(Records excerpted from a collection)

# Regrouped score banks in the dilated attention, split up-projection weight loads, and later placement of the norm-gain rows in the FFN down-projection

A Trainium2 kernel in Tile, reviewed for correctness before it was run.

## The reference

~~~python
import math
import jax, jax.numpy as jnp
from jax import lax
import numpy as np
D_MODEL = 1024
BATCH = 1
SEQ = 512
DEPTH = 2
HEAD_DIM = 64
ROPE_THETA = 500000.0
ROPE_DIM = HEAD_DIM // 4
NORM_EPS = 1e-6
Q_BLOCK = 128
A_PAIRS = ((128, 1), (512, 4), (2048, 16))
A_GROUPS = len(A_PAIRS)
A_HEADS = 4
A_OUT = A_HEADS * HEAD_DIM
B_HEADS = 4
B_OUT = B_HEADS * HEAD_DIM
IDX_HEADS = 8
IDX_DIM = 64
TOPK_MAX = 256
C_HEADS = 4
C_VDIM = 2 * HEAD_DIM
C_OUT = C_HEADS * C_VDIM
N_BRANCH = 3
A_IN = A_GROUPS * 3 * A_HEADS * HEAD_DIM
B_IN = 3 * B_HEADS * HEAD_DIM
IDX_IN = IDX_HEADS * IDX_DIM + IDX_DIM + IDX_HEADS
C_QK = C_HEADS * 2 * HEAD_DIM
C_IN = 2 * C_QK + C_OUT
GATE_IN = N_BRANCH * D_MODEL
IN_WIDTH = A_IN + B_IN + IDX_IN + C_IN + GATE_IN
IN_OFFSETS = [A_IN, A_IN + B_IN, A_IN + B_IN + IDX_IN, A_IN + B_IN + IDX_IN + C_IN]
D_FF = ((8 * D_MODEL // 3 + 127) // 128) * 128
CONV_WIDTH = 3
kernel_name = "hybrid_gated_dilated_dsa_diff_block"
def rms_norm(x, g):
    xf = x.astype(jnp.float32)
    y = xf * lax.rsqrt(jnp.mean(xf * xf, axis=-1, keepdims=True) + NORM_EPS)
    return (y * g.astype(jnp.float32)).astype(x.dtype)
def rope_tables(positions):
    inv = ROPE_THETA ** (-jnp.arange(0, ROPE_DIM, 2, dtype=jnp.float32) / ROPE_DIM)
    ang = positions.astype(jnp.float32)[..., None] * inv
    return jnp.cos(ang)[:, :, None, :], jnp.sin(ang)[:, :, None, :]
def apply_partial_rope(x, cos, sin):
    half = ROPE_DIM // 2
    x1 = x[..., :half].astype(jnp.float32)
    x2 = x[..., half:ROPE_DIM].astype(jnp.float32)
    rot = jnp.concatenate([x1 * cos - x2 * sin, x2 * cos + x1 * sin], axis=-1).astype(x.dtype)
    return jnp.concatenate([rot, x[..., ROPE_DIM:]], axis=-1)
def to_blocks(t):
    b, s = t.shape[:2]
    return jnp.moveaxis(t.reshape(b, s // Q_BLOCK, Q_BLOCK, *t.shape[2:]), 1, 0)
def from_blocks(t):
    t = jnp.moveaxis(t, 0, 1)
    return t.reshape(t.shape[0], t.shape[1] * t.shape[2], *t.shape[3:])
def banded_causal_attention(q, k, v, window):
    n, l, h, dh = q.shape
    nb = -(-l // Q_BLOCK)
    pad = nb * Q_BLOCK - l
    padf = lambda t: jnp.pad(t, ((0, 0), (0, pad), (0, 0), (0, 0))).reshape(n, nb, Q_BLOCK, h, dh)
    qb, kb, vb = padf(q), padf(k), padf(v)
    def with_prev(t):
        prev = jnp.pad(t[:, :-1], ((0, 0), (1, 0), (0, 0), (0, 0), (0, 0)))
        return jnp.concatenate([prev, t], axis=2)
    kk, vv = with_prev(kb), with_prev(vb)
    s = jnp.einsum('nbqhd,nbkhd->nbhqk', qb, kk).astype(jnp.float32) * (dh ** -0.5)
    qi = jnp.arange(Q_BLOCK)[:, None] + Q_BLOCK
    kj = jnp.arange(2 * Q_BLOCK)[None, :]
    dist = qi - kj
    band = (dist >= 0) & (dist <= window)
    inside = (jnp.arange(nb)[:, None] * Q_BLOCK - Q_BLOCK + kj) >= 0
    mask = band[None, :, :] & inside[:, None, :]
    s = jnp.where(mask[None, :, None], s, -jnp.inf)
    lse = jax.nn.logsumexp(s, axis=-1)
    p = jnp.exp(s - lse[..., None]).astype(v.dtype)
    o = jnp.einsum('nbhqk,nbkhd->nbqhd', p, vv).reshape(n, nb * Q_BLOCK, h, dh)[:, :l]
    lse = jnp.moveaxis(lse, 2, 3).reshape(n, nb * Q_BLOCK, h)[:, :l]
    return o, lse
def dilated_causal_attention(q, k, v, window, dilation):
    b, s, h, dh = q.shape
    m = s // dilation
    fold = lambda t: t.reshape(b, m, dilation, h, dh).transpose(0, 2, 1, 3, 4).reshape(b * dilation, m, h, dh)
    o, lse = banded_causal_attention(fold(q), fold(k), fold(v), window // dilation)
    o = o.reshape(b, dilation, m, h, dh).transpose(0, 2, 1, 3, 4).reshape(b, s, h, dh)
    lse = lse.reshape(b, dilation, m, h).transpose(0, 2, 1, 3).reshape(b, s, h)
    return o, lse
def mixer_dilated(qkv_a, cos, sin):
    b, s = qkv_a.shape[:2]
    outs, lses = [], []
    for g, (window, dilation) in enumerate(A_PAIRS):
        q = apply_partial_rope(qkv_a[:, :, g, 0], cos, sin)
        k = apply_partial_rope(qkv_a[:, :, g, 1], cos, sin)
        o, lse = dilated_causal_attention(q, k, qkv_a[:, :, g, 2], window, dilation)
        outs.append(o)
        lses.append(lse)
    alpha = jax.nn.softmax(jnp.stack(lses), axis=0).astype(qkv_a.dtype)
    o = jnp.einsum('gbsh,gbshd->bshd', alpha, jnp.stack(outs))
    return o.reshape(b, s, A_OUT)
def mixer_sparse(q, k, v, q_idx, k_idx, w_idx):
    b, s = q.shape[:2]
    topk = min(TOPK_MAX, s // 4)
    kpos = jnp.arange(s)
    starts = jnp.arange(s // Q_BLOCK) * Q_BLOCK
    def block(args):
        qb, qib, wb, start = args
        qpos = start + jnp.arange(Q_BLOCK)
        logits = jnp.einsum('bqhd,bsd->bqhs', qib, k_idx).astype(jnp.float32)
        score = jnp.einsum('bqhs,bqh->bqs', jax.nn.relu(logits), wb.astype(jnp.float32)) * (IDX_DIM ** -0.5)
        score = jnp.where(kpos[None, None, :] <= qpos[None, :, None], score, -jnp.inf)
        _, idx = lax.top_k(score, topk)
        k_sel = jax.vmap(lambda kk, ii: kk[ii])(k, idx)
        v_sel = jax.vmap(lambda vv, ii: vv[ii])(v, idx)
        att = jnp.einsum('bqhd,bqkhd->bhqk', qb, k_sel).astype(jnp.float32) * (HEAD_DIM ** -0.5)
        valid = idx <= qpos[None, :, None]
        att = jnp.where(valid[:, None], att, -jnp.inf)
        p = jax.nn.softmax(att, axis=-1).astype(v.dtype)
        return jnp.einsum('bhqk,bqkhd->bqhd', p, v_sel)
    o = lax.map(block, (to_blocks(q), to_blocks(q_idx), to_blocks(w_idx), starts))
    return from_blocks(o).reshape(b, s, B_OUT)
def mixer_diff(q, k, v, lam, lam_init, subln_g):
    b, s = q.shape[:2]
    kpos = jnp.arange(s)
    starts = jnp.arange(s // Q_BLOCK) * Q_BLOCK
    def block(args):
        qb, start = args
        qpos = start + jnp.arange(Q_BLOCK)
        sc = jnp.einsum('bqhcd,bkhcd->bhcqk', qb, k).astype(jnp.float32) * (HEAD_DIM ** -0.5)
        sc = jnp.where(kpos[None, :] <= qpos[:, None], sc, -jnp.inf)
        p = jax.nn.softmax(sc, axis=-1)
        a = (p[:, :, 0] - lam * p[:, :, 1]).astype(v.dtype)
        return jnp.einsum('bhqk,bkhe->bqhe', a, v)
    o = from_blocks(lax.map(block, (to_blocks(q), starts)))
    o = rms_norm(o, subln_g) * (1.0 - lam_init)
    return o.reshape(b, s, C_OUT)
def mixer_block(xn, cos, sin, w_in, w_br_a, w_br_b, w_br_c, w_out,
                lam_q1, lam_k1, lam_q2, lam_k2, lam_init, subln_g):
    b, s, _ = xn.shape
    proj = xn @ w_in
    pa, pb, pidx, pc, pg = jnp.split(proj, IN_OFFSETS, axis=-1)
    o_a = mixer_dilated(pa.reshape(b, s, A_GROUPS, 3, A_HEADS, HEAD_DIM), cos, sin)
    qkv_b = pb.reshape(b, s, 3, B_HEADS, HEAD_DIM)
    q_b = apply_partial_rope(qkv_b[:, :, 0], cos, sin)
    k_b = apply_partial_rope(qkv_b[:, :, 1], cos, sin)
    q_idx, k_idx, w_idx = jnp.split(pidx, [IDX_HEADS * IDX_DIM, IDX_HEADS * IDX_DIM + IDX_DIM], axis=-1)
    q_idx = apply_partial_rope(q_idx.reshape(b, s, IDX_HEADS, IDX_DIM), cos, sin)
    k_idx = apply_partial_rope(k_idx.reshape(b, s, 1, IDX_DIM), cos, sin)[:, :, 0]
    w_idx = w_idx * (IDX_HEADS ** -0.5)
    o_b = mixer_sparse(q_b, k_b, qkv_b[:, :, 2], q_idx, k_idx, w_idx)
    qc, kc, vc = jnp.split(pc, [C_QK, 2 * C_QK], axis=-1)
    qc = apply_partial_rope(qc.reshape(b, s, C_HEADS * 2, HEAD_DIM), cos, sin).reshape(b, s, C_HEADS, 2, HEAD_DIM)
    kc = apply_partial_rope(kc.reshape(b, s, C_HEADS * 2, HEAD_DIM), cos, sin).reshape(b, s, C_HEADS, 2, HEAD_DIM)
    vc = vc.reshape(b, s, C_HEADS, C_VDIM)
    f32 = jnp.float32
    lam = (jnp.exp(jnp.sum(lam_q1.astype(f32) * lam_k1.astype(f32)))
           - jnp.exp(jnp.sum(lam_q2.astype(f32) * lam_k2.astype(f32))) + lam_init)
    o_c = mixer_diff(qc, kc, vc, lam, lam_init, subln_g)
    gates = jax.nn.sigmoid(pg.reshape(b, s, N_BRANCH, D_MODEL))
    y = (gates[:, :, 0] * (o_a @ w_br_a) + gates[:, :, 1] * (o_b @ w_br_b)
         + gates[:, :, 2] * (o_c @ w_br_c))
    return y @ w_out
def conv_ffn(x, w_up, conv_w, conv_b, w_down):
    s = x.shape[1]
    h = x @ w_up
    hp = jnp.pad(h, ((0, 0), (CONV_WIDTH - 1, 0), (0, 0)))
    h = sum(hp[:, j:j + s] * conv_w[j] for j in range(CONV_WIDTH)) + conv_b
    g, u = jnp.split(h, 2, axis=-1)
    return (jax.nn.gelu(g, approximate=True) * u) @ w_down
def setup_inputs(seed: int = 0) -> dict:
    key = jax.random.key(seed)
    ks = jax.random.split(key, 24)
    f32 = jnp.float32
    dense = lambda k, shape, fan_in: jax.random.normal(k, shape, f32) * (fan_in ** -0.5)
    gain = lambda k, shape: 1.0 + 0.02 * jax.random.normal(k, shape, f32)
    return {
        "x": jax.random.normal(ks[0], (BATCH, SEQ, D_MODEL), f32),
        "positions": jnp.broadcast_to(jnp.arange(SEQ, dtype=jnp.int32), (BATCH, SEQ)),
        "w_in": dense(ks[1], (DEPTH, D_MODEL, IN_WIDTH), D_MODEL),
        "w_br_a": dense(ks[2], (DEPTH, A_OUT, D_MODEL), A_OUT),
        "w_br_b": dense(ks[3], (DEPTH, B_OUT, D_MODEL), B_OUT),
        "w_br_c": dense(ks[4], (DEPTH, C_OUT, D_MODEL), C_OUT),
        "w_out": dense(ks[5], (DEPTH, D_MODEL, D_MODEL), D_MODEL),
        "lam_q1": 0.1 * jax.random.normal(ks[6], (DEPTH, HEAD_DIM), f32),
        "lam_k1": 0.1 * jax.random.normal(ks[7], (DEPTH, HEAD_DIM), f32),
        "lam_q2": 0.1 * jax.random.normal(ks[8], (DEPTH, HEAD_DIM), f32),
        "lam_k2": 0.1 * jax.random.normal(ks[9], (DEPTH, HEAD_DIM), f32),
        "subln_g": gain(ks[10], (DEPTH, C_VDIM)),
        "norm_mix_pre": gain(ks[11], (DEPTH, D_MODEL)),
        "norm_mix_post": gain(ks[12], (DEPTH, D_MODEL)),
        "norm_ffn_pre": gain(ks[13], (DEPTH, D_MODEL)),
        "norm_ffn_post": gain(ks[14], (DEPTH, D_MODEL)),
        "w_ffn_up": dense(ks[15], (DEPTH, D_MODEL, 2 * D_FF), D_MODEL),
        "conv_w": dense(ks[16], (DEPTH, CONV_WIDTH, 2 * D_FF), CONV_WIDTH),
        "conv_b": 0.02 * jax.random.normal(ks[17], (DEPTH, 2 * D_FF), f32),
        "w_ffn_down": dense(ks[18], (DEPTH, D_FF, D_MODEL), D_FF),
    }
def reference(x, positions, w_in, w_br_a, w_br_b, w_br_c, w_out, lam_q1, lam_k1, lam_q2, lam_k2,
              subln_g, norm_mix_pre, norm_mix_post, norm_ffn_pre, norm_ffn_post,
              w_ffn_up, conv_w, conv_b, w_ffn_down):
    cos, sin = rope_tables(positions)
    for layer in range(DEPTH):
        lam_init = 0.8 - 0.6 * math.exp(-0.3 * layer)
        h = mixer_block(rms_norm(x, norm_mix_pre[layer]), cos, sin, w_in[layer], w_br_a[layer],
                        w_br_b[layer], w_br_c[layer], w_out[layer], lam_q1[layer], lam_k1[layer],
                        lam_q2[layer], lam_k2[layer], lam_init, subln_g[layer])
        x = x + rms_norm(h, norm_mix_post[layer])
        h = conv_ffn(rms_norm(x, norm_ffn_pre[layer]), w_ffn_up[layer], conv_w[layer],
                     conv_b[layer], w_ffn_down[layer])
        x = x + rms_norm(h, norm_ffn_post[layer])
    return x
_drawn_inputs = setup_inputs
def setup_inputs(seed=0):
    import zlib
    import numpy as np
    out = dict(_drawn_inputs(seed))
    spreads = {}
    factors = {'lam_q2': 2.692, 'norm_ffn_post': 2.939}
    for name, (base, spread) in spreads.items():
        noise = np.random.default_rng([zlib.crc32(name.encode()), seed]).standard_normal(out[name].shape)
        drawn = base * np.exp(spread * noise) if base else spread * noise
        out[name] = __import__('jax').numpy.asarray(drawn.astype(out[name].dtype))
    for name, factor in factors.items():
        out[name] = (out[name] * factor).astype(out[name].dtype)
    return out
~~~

### PROMPT
Go through the entries above and copy out every line that includes the word "gain".

### RESULT BELOW
# Regrouped score banks in the dilated attention, split up-projection weight loads, and later placement of the norm-gain rows in the FFN down-projection
    gain = lambda k, shape: 1.0 + 0.02 * jax.random.normal(k, shape, f32)
        "subln_g": gain(ks[10], (DEPTH, C_VDIM)),
        "norm_mix_pre": gain(ks[11], (DEPTH, D_MODEL)),
        "norm_mix_post": gain(ks[12], (DEPTH, D_MODEL)),
        "norm_ffn_pre": gain(ks[13], (DEPTH, D_MODEL)),
        "norm_ffn_post": gain(ks[14], (DEPTH, D_MODEL)),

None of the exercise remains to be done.